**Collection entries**

:::::

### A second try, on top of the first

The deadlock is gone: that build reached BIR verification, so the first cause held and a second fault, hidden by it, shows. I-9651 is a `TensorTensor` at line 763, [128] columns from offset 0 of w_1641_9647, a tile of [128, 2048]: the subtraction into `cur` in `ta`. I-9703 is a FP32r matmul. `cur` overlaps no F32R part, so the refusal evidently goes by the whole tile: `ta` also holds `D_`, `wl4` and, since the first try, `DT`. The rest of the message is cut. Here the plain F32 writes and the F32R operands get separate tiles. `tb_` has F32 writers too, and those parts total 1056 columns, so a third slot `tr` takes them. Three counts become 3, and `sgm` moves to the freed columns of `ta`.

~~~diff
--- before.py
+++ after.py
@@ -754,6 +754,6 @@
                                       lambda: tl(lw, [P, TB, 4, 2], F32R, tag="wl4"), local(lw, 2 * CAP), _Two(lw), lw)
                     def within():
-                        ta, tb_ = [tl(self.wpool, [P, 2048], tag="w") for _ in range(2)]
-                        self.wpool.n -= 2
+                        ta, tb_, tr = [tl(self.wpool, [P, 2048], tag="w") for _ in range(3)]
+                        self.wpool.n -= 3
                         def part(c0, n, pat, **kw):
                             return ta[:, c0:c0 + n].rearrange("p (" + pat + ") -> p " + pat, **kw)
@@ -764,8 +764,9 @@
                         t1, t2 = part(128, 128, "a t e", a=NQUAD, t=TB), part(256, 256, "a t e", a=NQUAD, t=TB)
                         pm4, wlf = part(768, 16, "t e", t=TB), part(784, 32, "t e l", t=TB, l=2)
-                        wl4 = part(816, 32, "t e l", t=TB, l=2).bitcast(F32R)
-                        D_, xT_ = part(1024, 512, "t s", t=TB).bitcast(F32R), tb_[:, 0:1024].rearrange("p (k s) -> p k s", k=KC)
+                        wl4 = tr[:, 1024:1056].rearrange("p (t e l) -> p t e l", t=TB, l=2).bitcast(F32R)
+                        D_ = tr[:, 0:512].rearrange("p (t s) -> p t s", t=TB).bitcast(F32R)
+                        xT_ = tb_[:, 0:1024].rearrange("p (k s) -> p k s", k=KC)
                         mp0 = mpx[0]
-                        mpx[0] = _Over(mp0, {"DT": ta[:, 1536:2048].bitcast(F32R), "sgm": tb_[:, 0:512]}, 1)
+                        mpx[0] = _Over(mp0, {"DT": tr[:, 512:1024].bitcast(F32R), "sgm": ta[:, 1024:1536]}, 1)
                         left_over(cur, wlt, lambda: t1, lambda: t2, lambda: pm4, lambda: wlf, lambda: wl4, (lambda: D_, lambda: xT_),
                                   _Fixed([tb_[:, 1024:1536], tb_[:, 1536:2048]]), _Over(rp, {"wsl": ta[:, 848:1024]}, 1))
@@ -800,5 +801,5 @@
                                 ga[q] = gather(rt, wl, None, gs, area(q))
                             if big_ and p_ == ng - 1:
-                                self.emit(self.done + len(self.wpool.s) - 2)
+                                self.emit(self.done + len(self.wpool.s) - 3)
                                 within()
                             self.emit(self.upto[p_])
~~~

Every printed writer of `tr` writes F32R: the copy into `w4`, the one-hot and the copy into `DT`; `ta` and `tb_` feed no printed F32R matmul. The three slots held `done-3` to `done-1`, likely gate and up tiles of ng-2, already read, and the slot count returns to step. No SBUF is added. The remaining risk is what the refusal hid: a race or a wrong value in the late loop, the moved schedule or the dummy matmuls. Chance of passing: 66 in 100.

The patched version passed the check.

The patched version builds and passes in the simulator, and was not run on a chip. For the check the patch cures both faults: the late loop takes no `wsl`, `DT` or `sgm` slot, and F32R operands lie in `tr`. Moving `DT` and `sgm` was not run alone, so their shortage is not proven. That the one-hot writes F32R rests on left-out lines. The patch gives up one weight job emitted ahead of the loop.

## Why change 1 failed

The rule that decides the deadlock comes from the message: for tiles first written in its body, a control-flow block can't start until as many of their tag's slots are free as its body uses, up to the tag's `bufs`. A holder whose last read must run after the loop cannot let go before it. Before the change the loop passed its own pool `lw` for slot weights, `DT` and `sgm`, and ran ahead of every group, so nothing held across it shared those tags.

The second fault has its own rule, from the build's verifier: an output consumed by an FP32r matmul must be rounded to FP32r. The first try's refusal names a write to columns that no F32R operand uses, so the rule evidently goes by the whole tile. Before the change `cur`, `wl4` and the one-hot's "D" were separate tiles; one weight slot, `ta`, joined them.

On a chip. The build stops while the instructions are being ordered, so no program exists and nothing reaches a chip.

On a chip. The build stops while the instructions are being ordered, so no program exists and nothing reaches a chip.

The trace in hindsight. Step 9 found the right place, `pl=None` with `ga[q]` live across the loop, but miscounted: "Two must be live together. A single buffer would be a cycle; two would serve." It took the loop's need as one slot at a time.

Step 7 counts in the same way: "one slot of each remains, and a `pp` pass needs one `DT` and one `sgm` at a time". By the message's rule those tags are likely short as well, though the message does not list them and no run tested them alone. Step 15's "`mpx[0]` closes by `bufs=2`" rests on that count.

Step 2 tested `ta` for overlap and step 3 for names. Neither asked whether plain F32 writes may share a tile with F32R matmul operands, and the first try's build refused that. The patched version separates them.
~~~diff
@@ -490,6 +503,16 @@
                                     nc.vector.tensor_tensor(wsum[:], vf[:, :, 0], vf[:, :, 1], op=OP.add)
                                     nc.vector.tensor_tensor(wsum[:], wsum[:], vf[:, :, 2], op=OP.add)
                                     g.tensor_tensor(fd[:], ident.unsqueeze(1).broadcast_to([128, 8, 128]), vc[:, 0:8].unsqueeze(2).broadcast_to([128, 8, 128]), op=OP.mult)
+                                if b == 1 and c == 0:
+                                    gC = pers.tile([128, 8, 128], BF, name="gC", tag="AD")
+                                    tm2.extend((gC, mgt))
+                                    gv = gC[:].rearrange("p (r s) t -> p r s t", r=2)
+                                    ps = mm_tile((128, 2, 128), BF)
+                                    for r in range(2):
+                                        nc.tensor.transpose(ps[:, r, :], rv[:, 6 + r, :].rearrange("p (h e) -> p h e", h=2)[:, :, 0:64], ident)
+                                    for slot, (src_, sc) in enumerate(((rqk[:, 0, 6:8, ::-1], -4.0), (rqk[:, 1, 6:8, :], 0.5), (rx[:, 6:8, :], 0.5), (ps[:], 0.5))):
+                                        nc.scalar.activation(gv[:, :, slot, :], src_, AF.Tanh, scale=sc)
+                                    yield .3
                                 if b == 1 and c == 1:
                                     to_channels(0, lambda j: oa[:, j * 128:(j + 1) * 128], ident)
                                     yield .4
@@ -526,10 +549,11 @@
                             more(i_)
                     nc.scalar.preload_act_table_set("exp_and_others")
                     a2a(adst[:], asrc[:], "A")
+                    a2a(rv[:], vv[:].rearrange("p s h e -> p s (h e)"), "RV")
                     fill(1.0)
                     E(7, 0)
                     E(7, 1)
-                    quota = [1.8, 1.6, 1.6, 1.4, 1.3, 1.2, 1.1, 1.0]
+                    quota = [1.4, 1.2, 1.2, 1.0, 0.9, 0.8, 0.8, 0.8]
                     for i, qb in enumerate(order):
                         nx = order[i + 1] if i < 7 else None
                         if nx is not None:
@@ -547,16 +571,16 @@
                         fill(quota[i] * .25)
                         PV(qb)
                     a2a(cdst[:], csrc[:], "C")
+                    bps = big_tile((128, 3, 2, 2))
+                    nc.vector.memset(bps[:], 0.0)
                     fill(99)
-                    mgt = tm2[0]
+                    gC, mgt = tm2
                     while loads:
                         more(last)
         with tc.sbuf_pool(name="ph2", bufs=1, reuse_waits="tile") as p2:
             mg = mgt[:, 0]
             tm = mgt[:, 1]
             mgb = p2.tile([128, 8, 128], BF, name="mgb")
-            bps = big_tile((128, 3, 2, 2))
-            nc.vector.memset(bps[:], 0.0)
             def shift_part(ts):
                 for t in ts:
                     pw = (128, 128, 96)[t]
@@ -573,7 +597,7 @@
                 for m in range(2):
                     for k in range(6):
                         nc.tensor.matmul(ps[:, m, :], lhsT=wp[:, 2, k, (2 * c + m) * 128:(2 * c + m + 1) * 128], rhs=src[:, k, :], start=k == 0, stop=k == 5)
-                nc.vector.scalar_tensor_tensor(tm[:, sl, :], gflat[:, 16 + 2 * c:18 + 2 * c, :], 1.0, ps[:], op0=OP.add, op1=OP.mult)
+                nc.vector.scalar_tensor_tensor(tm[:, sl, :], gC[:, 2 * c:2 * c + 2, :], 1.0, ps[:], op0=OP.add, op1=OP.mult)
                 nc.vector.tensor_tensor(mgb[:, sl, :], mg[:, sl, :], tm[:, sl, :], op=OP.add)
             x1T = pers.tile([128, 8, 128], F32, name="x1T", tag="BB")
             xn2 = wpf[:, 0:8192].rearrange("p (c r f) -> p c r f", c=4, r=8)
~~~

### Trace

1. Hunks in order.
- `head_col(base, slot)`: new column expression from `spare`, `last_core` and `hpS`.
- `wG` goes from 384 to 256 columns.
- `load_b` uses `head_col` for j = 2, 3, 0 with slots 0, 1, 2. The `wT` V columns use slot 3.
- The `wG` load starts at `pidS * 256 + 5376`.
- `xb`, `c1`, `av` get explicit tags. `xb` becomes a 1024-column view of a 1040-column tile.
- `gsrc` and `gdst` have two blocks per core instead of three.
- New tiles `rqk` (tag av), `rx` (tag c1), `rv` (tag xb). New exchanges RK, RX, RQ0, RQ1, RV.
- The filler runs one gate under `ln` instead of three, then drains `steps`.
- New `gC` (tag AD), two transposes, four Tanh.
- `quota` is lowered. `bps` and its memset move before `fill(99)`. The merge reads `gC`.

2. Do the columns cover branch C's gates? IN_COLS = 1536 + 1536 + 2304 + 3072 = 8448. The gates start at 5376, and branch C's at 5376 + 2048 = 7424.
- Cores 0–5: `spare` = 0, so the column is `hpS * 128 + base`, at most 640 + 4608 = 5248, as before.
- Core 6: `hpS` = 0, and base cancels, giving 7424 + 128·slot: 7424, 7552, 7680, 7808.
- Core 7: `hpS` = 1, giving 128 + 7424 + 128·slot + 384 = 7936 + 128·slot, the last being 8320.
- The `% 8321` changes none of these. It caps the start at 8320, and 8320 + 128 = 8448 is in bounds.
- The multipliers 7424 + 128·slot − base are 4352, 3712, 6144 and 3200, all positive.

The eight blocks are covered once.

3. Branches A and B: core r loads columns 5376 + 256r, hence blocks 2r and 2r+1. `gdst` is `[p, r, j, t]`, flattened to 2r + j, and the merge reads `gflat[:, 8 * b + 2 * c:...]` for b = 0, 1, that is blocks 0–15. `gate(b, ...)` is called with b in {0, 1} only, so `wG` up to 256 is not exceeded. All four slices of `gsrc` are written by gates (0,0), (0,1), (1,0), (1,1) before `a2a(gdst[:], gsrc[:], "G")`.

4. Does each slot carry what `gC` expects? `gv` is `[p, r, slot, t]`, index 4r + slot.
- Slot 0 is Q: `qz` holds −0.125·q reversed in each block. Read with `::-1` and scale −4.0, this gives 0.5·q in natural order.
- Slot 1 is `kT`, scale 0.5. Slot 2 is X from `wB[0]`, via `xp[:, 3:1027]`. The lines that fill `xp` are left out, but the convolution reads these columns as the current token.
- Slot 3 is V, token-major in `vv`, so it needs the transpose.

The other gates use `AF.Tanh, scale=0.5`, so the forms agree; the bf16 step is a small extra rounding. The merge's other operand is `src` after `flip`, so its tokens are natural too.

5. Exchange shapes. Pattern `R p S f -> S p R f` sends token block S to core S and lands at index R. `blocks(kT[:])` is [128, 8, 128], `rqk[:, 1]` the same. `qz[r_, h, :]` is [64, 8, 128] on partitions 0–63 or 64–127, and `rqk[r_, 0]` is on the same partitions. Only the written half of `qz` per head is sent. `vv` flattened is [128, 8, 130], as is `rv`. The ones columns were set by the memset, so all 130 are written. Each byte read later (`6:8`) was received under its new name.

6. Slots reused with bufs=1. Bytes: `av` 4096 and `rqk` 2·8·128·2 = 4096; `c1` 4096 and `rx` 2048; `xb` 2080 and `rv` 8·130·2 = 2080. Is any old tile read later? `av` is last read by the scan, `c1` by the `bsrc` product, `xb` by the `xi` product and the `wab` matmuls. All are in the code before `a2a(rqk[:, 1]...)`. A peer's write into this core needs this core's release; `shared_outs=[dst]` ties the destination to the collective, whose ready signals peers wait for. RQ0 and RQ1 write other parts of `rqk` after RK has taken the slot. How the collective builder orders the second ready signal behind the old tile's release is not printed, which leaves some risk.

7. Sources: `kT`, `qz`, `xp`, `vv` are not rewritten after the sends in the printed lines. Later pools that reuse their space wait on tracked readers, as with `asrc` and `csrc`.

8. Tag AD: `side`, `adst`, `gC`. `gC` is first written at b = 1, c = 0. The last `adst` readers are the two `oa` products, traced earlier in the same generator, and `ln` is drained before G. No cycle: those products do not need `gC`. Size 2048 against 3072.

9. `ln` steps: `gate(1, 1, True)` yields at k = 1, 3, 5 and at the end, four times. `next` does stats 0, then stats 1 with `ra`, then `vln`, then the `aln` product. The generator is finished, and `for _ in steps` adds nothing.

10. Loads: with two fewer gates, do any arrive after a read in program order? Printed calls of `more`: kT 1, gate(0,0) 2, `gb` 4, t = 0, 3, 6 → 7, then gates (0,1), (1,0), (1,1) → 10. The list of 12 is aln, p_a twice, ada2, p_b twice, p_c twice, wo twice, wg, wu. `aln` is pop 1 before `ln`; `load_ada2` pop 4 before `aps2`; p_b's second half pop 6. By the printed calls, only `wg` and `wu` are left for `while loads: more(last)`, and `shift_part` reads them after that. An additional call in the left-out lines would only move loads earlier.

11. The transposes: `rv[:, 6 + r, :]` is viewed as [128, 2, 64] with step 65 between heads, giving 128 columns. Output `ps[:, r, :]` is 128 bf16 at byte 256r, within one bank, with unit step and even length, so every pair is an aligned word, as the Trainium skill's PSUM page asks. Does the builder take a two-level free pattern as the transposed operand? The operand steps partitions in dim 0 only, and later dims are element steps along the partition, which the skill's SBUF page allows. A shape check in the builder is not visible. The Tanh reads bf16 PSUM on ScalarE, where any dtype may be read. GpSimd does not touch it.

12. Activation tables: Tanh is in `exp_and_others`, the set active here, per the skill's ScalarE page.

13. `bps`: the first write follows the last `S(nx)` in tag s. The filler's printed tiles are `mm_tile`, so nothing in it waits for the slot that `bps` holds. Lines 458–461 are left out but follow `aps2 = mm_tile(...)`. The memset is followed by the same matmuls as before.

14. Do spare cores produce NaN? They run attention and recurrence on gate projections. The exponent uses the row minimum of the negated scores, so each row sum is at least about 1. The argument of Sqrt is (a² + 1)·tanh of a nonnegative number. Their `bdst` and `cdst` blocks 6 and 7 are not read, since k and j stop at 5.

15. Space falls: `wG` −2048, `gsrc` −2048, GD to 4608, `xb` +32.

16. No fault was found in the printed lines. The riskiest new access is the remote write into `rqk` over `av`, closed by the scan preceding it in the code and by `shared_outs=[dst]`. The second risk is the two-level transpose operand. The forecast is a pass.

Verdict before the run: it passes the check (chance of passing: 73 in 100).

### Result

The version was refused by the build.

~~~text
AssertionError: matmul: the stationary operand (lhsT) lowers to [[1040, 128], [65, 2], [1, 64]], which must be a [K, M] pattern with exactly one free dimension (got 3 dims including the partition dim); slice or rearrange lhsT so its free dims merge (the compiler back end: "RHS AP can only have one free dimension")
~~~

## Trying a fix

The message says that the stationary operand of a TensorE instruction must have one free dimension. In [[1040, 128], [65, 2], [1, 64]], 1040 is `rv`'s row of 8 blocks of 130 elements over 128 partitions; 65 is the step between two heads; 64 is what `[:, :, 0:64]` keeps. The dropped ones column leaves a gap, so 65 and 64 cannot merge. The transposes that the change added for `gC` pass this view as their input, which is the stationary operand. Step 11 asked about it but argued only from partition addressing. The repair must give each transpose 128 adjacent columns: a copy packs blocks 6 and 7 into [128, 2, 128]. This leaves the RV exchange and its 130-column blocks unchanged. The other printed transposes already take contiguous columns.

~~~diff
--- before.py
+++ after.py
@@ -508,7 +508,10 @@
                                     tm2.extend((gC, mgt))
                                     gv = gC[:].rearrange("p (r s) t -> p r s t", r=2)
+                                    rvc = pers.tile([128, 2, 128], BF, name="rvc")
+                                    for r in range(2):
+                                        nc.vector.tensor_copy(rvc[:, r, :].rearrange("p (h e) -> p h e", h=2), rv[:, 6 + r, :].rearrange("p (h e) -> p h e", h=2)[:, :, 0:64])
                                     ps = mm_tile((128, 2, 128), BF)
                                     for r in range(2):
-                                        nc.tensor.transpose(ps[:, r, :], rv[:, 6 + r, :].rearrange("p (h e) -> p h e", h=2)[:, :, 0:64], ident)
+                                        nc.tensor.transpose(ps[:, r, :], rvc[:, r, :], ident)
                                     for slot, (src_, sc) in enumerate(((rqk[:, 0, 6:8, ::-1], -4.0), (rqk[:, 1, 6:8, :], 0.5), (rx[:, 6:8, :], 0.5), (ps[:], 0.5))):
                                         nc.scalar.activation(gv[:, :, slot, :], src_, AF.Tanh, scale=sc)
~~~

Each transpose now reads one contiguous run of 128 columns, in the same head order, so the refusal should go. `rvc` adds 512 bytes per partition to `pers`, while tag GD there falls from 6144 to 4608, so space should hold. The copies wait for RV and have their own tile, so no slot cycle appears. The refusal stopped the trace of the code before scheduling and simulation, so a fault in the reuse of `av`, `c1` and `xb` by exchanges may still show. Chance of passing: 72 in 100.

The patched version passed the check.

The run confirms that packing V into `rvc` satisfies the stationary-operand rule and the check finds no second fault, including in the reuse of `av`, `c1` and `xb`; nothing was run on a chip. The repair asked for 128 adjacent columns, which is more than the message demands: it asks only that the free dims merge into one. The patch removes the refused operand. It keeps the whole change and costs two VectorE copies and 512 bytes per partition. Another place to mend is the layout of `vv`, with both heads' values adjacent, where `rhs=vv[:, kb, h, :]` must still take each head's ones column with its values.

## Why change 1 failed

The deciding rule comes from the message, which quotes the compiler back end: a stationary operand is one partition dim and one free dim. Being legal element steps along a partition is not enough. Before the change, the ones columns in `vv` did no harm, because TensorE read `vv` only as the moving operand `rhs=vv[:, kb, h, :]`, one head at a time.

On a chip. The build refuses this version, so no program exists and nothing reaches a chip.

:::::

State only how many lines above contain "filler".

2